● **DIRECTIONS**
Locate every line below that contains the word "change" and copy it.

Collected data
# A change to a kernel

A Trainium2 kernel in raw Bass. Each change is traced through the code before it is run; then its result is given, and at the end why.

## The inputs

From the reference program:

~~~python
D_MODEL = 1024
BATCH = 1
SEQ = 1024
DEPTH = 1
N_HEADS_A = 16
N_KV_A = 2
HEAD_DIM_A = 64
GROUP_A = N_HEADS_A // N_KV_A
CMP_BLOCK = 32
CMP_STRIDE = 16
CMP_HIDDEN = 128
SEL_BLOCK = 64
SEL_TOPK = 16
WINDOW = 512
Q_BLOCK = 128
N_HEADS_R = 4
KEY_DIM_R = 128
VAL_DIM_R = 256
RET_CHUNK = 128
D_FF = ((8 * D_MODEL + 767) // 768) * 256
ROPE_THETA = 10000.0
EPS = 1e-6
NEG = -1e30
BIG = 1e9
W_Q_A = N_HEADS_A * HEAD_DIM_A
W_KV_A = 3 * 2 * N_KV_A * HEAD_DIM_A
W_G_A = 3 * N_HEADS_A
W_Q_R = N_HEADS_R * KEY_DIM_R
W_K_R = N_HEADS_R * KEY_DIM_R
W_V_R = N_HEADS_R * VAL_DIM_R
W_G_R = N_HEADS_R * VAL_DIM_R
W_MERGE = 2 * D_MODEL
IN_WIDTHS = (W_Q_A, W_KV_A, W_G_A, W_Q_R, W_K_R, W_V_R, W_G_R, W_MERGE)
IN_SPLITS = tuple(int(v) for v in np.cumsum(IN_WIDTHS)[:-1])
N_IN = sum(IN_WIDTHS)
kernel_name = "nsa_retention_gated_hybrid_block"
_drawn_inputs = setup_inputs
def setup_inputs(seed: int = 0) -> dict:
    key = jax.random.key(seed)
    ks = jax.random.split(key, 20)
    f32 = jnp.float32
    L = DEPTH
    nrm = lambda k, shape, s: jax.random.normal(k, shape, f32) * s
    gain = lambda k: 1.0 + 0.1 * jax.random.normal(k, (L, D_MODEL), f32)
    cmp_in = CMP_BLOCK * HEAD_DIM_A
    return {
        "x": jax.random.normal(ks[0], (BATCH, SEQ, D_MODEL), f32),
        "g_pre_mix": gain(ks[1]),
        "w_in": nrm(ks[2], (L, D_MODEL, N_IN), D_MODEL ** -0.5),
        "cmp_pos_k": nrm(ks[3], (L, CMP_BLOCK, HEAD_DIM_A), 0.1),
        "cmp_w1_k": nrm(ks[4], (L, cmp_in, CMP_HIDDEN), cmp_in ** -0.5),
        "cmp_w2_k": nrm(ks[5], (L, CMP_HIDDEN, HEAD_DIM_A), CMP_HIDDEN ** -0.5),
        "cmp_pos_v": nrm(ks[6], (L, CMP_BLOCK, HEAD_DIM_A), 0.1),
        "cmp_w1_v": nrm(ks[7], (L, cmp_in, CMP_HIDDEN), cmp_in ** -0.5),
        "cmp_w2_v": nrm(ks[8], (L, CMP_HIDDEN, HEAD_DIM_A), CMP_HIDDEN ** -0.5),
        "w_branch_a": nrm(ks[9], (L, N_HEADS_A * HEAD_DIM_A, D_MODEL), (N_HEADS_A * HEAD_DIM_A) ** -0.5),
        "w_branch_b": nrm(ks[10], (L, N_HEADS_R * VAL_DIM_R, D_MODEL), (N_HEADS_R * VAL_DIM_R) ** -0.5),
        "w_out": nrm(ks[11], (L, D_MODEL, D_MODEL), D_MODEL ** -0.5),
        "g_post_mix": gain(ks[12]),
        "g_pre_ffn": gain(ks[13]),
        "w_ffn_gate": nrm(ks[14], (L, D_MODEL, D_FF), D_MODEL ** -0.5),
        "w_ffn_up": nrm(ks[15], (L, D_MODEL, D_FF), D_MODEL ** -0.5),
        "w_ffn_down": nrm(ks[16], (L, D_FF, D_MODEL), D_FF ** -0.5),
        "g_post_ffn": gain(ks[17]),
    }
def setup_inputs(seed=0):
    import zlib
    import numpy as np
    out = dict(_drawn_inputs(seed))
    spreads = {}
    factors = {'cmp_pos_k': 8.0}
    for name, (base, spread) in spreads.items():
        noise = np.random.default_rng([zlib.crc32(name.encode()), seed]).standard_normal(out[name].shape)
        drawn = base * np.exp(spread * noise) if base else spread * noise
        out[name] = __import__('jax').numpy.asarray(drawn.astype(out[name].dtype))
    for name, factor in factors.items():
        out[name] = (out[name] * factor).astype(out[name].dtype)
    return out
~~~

● **SOLUTION**
# A change to a kernel
A Trainium2 kernel in raw Bass. Each change is traced through the code before it is run; then its result is given, and at the end why.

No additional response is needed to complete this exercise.